Data extracted from a collection
>>

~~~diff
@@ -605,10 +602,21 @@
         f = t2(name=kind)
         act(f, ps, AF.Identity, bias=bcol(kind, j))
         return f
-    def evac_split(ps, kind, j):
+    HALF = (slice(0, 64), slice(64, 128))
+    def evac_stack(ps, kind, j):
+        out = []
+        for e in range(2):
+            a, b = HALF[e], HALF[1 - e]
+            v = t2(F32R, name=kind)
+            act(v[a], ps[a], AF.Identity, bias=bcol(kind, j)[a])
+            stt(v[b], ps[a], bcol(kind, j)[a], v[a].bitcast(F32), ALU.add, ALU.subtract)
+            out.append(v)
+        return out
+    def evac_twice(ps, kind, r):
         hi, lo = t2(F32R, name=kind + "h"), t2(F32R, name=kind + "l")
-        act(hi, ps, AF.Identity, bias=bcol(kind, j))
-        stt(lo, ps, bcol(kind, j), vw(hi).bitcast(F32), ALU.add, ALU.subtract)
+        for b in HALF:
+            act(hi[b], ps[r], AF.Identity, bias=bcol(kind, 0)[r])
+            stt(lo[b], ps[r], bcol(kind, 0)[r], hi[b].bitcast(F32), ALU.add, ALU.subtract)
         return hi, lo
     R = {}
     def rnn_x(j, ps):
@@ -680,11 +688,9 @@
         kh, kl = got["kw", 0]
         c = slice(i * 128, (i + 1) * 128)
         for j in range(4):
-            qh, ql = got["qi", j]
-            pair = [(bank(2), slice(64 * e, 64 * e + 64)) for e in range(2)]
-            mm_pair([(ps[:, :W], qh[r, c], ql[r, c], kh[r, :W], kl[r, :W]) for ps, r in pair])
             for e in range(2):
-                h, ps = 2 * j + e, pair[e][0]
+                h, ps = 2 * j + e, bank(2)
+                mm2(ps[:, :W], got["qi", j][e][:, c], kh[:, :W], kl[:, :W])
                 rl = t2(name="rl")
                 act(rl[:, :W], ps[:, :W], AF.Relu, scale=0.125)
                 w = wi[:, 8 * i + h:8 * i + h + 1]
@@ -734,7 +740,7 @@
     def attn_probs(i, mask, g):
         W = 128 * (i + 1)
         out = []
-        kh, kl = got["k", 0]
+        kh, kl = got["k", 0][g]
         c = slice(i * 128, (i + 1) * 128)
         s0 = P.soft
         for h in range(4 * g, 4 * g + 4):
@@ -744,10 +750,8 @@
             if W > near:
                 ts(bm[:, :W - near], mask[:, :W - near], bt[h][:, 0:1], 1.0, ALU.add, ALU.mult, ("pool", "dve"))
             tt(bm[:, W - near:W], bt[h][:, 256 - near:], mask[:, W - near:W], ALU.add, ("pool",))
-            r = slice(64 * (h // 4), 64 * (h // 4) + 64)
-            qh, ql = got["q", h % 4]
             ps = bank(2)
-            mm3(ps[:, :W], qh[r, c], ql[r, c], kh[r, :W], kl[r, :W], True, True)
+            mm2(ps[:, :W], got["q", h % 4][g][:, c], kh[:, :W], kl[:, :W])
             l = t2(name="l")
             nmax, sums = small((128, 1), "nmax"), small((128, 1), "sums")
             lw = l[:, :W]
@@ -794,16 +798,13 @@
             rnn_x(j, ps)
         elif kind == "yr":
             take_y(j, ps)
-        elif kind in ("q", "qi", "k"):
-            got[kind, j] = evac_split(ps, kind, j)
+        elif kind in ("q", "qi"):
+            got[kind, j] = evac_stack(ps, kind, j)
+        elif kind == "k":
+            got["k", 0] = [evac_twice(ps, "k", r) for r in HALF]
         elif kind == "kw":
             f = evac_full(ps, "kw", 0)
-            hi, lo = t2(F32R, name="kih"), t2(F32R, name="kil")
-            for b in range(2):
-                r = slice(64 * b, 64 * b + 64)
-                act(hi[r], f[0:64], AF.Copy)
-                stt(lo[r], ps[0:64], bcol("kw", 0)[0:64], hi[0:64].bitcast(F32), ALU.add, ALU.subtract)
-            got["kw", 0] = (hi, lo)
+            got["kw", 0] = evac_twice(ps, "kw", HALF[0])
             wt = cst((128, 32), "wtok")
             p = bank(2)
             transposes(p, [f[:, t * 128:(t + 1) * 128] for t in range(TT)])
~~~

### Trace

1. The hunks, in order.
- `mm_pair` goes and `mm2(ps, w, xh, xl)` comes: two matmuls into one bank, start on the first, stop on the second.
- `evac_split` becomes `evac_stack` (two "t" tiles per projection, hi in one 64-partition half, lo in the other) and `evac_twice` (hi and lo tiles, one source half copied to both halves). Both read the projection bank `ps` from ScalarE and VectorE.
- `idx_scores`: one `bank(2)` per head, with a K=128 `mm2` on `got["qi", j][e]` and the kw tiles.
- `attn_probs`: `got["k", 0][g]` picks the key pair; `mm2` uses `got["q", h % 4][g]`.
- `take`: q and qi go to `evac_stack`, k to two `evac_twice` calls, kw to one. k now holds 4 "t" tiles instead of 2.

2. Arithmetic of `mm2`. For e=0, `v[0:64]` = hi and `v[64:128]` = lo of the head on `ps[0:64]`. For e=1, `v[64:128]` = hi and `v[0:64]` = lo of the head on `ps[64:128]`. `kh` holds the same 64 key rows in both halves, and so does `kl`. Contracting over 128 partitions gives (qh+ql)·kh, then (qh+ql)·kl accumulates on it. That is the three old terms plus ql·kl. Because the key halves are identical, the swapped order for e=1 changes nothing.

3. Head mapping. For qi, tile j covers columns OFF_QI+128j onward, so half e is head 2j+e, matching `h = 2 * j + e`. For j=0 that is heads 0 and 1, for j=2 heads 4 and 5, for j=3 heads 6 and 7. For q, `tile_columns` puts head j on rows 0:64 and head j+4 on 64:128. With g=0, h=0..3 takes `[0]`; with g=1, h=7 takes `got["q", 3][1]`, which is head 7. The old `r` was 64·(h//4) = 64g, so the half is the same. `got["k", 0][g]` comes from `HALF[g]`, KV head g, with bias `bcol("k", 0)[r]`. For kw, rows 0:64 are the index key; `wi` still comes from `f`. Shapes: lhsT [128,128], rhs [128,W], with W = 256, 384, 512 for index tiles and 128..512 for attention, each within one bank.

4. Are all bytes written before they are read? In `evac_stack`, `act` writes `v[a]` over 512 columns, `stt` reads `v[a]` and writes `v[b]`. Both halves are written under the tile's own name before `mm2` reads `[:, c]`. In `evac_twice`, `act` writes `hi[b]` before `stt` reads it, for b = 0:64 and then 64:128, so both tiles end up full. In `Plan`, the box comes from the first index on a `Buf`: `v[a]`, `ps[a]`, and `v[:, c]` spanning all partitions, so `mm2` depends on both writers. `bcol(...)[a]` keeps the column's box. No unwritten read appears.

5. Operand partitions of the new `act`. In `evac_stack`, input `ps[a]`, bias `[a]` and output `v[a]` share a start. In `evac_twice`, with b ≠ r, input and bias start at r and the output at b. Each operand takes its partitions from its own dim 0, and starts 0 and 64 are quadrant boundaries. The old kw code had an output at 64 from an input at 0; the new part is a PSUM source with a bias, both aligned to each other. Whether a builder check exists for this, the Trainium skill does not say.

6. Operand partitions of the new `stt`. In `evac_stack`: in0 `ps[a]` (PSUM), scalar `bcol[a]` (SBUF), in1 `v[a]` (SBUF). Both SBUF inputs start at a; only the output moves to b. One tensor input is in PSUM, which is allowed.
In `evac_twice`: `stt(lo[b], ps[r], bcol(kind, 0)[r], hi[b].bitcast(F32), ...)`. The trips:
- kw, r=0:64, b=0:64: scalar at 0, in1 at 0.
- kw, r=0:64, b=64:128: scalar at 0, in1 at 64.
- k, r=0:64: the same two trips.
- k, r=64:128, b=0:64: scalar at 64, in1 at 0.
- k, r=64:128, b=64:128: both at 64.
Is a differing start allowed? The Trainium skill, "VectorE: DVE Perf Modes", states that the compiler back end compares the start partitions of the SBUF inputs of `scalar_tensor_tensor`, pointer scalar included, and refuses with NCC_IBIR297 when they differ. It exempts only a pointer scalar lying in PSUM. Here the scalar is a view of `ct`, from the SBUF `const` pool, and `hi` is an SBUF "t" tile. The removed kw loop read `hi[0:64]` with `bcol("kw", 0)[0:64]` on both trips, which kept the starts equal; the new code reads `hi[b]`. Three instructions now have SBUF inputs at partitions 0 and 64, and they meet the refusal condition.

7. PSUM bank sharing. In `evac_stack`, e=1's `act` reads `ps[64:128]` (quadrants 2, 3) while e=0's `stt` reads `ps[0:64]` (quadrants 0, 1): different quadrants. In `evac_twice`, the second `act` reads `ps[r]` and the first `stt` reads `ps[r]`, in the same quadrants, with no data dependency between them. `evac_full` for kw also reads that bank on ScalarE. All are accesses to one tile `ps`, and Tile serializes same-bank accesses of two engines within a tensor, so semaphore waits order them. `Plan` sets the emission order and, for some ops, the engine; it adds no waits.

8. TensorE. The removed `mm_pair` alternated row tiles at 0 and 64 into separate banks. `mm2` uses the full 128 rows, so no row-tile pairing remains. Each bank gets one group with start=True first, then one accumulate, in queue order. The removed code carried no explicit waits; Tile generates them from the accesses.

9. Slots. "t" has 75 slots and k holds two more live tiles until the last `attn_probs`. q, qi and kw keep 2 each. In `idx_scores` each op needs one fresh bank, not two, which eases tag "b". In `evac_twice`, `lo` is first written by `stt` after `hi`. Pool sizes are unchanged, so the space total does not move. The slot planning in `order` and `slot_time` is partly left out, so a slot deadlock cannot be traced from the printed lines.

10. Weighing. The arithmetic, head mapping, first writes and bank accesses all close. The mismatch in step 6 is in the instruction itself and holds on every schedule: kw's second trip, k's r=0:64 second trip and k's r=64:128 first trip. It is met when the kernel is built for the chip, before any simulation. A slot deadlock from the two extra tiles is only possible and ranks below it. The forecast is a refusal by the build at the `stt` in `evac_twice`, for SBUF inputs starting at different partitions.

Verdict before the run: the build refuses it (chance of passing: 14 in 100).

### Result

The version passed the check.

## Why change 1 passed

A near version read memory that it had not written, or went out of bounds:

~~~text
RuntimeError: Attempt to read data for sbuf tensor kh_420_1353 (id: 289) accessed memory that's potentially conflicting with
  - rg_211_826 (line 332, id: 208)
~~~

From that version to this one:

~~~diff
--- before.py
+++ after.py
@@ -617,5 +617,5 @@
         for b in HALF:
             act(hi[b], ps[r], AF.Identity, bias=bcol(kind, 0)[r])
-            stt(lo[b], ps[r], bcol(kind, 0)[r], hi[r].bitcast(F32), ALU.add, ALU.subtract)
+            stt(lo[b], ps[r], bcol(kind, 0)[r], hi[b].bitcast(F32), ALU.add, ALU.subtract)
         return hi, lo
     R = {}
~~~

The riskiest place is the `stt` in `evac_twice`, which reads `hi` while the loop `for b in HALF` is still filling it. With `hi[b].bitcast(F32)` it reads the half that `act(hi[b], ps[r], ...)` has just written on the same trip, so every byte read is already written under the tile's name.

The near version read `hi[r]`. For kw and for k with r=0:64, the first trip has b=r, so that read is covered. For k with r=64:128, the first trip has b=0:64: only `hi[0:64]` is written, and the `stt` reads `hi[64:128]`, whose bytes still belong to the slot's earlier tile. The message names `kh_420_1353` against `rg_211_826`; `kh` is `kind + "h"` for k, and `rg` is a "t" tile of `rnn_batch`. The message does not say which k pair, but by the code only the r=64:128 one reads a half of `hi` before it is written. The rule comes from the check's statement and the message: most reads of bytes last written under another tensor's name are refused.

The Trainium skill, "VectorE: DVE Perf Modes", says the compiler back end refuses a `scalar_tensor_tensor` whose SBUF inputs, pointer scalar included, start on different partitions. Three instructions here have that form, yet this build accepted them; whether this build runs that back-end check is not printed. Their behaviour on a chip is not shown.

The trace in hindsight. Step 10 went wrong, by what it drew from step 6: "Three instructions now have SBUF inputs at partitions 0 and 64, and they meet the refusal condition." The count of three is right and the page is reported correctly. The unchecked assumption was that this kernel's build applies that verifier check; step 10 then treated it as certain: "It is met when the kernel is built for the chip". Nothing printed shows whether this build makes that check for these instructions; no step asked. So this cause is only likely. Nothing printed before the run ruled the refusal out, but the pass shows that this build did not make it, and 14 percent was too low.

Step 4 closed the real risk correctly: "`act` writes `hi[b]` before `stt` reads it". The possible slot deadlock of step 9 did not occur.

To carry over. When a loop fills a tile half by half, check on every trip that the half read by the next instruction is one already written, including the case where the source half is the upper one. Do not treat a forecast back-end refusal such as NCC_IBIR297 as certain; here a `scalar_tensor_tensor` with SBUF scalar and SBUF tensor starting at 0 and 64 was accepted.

<<

● **GOAL OF THE EXERCISE**
Using the entries above, say how many lines contain the string "ScalarE"; the number is the full reply.

● **YOUR SOLUTION**
2